____ DATA PROVIDED

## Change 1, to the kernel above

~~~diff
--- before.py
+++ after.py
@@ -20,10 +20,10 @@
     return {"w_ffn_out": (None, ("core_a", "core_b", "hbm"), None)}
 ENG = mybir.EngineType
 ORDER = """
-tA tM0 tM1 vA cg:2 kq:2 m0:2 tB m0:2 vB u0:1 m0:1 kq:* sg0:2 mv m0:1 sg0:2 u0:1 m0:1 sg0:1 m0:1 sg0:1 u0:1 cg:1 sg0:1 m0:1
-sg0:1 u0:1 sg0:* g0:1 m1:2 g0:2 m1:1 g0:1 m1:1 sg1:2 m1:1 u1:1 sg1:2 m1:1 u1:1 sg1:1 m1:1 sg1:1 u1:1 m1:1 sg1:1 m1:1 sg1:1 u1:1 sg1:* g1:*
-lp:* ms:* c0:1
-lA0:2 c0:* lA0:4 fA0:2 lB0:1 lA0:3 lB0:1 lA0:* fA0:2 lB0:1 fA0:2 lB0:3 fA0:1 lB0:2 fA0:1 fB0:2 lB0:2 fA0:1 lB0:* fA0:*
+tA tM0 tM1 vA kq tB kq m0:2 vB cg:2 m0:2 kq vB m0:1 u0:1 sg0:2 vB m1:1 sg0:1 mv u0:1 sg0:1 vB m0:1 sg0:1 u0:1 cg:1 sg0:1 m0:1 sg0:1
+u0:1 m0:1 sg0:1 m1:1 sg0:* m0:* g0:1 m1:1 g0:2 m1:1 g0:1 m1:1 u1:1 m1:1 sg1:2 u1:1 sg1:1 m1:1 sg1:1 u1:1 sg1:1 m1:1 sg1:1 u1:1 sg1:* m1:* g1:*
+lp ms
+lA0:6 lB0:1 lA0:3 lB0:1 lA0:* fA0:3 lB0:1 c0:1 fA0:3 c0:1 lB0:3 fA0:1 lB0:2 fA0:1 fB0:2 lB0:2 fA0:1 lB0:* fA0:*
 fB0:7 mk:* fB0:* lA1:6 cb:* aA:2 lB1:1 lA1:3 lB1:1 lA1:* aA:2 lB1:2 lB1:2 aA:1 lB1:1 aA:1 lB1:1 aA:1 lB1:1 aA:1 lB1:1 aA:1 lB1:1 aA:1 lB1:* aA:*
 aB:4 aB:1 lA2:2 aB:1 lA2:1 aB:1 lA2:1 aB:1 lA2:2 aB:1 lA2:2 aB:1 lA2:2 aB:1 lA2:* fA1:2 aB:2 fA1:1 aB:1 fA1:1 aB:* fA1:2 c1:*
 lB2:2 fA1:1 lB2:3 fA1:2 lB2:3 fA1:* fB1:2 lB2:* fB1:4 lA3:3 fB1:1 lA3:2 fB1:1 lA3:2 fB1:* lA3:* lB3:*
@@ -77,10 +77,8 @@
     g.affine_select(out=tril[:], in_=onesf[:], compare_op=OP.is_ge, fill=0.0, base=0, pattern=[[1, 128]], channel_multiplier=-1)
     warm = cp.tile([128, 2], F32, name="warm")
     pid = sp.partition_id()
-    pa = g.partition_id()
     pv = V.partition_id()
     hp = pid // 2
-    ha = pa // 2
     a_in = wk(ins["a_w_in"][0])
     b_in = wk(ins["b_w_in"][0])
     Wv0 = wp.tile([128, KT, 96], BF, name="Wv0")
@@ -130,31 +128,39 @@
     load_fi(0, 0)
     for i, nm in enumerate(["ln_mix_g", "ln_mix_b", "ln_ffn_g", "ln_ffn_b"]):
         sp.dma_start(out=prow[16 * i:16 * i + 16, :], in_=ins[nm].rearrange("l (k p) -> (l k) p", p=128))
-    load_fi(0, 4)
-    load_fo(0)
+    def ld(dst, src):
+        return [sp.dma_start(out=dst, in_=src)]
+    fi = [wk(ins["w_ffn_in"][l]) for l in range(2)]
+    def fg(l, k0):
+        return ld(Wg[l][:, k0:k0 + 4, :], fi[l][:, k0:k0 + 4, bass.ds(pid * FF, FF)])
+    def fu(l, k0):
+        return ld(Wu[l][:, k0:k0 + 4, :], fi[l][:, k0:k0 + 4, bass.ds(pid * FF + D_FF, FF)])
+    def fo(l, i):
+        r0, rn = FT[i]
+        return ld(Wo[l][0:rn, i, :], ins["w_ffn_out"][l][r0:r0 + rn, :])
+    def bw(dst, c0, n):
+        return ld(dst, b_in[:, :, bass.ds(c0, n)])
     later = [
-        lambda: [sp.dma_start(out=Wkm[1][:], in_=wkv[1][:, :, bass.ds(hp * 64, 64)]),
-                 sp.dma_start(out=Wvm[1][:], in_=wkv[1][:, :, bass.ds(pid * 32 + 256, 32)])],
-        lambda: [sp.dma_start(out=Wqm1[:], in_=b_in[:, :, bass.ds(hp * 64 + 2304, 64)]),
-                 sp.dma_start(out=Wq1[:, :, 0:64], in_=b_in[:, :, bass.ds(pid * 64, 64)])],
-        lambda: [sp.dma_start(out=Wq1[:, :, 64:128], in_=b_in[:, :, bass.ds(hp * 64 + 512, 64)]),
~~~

________

▶ **EXERCISE DESCRIPTION**: A word-for-word copy of the material above is required.

▶ **ANSWER TO THIS EXERCISE**:
## Change 1, to the kernel above

~~~diff
--- before.py
+++ after.py
@@ -20,10 +20,10 @@
     return {"w_ffn_out": (None, ("core_a", "core_b", "hbm"), None)}
 ENG = mybir.EngineType
 ORDER = """
-tA tM0 tM1 vA cg:2 kq:2 m0:2 tB m0:2 vB u0:1 m0:1 kq:* sg0:2 mv m0:1 sg0:2 u0:1 m0:1 sg0:1 m0:1 sg0:1 u0:1 cg:1 sg0:1 m0:1
-sg0:1 u0:1 sg0:* g0:1 m1:2 g0:2 m1:1 g0:1 m1:1 sg1:2 m1:1 u1:1 sg1:2 m1:1 u1:1 sg1:1 m1:1 sg1:1 u1:1 m1:1 sg1:1 m1:1 sg1:1 u1:1 sg1:* g1:*
-lp:* ms:* c0:1
-lA0:2 c0:* lA0:4 fA0:2 lB0:1 lA0:3 lB0:1 lA0:* fA0:2 lB0:1 fA0:2 lB0:3 fA0:1 lB0:2 fA0:1 fB0:2 lB0:2 fA0:1 lB0:* fA0:*
+tA tM0 tM1 vA kq tB kq m0:2 vB cg:2 m0:2 kq vB m0:1 u0:1 sg0:2 vB m1:1 sg0:1 mv u0:1 sg0:1 vB m0:1 sg0:1 u0:1 cg:1 sg0:1 m0:1 sg0:1
+u0:1 m0:1 sg0:1 m1:1 sg0:* m0:* g0:1 m1:1 g0:2 m1:1 g0:1 m1:1 u1:1 m1:1 sg1:2 u1:1 sg1:1 m1:1 sg1:1 u1:1 sg1:1 m1:1 sg1:1 u1:1 sg1:* m1:* g1:*
+lp ms
+lA0:6 lB0:1 lA0:3 lB0:1 lA0:* fA0:3 lB0:1 c0:1 fA0:3 c0:1 lB0:3 fA0:1 lB0:2 fA0:1 fB0:2 lB0:2 fA0:1 lB0:* fA0:*
 fB0:7 mk:* fB0:* lA1:6 cb:* aA:2 lB1:1 lA1:3 lB1:1 lA1:* aA:2 lB1:2 lB1:2 aA:1 lB1:1 aA:1 lB1:1 aA:1 lB1:1 aA:1 lB1:1 aA:1 lB1:1 aA:1 lB1:* aA:*
 aB:4 aB:1 lA2:2 aB:1 lA2:1 aB:1 lA2:1 aB:1 lA2:2 aB:1 lA2:2 aB:1 lA2:2 aB:1 lA2:* fA1:2 aB:2 fA1:1 aB:1 fA1:1 aB:* fA1:2 c1:*
 lB2:2 fA1:1 lB2:3 fA1:2 lB2:3 fA1:* fB1:2 lB2:* fB1:4 lA3:3 fB1:1 lA3:2 fB1:1 lA3:2 fB1:* lA3:* lB3:*
@@ -77,10 +77,8 @@
     g.affine_select(out=tril[:], in_=onesf[:], compare_op=OP.is_ge, fill=0.0, base=0, pattern=[[1, 128]], channel_multiplier=-1)
     warm = cp.tile([128, 2], F32, name="warm")
     pid = sp.partition_id()
-    pa = g.partition_id()
     pv = V.partition_id()
     hp = pid // 2
-    ha = pa // 2
     a_in = wk(ins["a_w_in"][0])
     b_in = wk(ins["b_w_in"][0])
     Wv0 = wp.tile([128, KT, 96], BF, name="Wv0")
@@ -130,31 +128,39 @@
     load_fi(0, 0)
     for i, nm in enumerate(["ln_mix_g", "ln_mix_b", "ln_ffn_g", "ln_ffn_b"]):
         sp.dma_start(out=prow[16 * i:16 * i + 16, :], in_=ins[nm].rearrange("l (k p) -> (l k) p", p=128))
-    load_fi(0, 4)
-    load_fo(0)
+    def ld(dst, src):
+        return [sp.dma_start(out=dst, in_=src)]
+    fi = [wk(ins["w_ffn_in"][l]) for l in range(2)]
+    def fg(l, k0):
+        return ld(Wg[l][:, k0:k0 + 4, :], fi[l][:, k0:k0 + 4, bass.ds(pid * FF, FF)])
+    def fu(l, k0):
+        return ld(Wu[l][:, k0:k0 + 4, :], fi[l][:, k0:k0 + 4, bass.ds(pid * FF + D_FF, FF)])
+    def fo(l, i):
+        r0, rn = FT[i]
+        return ld(Wo[l][0:rn, i, :], ins["w_ffn_out"][l][r0:r0 + rn, :])
+    def bw(dst, c0, n):
+        return ld(dst, b_in[:, :, bass.ds(c0, n)])
     later = [
-        lambda: [sp.dma_start(out=Wkm[1][:], in_=wkv[1][:, :, bass.ds(hp * 64, 64)]),
-                 sp.dma_start(out=Wvm[1][:], in_=wkv[1][:, :, bass.ds(pid * 32 + 256, 32)])],
-        lambda: [sp.dma_start(out=Wqm1[:], in_=b_in[:, :, bass.ds(hp * 64 + 2304, 64)]),
-                 sp.dma_start(out=Wq1[:, :, 0:64], in_=b_in[:, :, bass.ds(pid * 64, 64)])],
-        lambda: [sp.dma_start(out=Wq1[:, :, 64:128], in_=b_in[:, :, bass.ds(hp * 64 + 512, 64)]),
~~~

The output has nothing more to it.